Data excerpts:
%%

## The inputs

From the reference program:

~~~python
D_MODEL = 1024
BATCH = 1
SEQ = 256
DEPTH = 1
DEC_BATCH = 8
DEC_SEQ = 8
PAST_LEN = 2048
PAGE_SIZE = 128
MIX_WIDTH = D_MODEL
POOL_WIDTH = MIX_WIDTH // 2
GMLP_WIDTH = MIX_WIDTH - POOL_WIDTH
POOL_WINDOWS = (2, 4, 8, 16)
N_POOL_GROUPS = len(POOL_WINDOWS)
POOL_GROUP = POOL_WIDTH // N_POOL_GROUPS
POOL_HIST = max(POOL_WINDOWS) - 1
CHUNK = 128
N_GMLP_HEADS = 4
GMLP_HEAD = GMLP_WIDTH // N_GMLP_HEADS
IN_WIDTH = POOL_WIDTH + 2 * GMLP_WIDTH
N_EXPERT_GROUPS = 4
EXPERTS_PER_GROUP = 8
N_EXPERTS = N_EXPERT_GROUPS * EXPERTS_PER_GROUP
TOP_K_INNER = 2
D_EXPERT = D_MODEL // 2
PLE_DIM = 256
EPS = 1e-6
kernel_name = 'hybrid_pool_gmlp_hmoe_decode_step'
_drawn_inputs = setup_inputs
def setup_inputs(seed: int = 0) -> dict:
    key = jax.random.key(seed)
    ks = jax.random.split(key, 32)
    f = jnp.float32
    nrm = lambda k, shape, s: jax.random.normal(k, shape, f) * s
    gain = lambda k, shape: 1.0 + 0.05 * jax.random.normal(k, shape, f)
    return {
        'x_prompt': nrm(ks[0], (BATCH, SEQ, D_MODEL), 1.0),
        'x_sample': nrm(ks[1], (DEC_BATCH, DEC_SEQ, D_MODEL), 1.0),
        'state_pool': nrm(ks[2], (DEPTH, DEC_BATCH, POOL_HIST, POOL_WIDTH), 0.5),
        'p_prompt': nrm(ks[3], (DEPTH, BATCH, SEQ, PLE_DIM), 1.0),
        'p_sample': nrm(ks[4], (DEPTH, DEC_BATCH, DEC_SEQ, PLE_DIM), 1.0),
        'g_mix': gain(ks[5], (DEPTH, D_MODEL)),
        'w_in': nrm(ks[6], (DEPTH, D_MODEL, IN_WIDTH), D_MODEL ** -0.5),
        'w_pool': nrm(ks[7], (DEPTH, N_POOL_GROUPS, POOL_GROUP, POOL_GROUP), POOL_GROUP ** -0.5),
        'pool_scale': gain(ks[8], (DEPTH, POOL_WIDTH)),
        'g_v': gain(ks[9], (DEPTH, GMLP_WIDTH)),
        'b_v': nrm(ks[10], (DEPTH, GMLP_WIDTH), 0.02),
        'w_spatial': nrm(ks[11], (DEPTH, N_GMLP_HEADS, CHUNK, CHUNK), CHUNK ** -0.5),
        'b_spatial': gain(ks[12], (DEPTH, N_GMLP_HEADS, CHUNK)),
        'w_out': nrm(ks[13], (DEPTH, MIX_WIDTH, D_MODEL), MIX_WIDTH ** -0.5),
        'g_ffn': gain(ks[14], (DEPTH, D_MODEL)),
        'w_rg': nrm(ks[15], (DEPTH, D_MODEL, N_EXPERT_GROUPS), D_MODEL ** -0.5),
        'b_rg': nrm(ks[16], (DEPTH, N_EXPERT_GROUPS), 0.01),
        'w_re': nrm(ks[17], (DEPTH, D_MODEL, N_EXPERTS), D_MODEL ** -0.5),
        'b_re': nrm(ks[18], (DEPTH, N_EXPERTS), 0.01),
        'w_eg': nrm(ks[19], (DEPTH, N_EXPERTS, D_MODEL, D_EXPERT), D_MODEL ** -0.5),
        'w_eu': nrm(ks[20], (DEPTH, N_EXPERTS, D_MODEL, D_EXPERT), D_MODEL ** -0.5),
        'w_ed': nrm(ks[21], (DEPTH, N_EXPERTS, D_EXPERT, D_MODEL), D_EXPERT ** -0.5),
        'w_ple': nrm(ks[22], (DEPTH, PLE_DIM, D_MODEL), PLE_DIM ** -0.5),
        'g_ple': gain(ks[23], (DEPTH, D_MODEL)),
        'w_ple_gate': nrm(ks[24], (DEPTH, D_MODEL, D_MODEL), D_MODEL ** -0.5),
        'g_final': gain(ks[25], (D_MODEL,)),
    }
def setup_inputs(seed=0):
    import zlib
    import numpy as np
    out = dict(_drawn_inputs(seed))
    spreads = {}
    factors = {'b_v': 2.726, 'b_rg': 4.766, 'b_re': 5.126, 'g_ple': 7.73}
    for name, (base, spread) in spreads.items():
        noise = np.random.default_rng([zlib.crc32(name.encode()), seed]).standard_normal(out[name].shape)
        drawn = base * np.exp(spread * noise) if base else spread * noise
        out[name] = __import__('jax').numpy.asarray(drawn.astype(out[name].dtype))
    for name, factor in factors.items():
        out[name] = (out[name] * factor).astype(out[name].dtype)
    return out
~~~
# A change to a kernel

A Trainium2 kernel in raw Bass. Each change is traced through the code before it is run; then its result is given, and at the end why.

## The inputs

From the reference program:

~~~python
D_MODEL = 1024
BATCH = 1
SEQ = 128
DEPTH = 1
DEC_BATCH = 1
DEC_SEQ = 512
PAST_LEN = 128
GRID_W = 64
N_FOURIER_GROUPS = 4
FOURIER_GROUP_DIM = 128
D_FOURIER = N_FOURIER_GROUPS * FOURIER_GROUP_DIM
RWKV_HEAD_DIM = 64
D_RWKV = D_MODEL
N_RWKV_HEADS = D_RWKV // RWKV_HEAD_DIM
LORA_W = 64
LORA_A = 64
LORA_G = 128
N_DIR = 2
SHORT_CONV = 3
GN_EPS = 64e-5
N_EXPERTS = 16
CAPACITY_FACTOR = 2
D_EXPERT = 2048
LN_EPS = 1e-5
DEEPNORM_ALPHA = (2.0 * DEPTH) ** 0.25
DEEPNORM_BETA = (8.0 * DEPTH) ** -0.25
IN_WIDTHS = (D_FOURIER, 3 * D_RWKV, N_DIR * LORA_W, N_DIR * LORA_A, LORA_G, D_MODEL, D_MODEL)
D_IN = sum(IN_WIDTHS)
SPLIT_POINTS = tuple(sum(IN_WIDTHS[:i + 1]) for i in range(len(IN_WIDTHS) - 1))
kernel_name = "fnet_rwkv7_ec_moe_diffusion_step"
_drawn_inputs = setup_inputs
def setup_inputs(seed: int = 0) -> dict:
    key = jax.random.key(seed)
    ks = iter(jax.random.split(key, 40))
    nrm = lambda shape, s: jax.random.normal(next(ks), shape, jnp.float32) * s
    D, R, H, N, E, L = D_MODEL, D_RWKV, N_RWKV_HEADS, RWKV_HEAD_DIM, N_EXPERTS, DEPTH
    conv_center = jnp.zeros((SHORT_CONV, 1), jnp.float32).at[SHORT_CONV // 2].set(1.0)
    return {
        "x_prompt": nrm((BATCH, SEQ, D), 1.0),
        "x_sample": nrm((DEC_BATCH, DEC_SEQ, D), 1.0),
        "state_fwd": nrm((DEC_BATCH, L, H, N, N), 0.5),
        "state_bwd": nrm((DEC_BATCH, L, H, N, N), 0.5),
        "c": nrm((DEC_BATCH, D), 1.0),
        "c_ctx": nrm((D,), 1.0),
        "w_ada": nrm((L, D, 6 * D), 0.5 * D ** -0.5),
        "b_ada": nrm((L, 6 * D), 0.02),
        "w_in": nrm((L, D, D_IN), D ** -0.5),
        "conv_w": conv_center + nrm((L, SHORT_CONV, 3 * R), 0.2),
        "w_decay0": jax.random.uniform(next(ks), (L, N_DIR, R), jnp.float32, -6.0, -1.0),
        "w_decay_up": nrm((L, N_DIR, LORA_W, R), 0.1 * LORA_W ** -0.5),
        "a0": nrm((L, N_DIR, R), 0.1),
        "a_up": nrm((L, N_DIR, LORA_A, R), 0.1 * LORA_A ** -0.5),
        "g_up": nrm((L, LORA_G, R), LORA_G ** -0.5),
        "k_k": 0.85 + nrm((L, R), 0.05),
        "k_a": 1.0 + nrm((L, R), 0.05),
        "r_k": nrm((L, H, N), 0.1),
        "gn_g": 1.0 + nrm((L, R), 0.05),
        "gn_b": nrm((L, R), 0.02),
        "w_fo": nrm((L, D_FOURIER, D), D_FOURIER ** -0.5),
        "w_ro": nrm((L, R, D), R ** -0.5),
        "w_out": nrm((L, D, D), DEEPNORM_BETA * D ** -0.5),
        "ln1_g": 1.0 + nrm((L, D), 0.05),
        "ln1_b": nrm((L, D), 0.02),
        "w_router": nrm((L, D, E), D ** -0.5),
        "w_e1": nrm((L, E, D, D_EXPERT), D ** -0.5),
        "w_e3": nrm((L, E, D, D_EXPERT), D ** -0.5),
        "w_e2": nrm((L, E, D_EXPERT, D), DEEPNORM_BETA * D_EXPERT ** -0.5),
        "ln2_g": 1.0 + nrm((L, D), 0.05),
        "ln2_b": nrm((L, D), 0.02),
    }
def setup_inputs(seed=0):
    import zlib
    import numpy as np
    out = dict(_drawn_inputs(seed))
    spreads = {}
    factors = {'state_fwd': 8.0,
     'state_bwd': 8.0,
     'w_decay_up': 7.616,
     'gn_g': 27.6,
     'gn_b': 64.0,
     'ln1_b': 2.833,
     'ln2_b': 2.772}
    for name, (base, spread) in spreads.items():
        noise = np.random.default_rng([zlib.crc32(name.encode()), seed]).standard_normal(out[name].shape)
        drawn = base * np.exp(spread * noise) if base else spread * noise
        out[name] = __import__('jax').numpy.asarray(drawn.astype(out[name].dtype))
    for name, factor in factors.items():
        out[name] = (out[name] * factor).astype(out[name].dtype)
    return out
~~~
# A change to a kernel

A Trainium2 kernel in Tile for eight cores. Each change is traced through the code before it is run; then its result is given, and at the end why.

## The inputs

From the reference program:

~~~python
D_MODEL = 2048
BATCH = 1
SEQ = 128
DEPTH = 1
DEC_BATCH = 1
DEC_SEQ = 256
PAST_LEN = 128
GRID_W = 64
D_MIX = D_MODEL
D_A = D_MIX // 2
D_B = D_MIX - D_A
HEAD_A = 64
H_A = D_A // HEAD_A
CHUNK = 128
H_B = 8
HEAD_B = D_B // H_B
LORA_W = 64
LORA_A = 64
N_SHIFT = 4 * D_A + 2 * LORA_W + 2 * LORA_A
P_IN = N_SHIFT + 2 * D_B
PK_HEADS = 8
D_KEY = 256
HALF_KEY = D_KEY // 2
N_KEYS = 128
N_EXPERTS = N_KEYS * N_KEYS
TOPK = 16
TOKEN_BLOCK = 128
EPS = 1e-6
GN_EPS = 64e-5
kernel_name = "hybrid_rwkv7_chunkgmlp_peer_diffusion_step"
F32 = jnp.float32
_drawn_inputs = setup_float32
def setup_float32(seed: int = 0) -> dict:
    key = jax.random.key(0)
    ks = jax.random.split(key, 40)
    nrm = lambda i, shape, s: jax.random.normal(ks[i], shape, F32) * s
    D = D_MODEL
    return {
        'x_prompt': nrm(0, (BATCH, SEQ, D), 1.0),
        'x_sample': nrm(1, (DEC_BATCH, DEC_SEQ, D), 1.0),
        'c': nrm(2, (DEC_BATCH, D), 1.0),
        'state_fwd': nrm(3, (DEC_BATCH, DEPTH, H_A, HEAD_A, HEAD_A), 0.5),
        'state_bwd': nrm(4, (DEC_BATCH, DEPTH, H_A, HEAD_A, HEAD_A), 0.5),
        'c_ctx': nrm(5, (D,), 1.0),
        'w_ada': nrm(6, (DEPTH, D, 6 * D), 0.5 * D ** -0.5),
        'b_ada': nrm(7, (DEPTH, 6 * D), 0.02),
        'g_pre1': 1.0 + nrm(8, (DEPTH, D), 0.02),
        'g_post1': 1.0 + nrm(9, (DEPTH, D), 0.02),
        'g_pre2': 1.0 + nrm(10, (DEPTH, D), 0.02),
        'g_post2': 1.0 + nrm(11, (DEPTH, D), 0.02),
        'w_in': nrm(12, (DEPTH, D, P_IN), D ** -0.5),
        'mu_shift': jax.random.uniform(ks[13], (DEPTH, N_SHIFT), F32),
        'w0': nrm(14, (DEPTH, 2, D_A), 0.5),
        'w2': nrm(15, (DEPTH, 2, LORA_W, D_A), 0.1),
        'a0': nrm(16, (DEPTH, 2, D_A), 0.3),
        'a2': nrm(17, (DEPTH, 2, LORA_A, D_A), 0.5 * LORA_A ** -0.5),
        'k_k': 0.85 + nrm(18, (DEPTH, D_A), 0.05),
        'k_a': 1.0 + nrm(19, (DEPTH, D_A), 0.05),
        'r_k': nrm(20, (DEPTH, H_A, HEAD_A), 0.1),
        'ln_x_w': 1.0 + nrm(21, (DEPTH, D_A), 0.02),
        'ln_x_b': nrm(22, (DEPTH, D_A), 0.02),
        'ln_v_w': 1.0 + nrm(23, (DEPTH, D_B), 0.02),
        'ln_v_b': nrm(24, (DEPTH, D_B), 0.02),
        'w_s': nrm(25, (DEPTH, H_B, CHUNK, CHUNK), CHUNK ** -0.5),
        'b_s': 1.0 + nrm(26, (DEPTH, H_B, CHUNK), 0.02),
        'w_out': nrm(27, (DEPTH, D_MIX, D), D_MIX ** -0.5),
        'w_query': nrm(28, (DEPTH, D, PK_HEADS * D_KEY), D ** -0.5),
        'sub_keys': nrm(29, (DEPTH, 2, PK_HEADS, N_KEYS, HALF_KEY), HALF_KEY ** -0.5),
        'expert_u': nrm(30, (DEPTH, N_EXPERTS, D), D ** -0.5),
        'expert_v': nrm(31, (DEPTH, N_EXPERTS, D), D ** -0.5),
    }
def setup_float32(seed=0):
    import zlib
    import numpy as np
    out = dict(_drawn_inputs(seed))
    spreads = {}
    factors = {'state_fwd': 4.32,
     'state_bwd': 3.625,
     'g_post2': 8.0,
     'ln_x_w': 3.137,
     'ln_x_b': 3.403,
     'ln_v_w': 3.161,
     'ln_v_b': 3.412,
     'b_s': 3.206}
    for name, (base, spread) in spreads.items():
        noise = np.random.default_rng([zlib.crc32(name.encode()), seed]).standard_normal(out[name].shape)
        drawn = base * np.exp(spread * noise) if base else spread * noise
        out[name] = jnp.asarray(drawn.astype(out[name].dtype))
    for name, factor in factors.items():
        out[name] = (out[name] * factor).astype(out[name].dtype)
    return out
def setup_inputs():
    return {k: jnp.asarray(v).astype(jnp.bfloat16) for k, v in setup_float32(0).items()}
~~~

%%

- Your instructions:
The answer must be every line of the records that holds the string "traced".

- Response:
A Trainium2 kernel in raw Bass. Each change is traced through the code before it is run; then its result is given, and at the end why.
A Trainium2 kernel in Tile for eight cores. Each change is traced through the code before it is run; then its result is given, and at the end why.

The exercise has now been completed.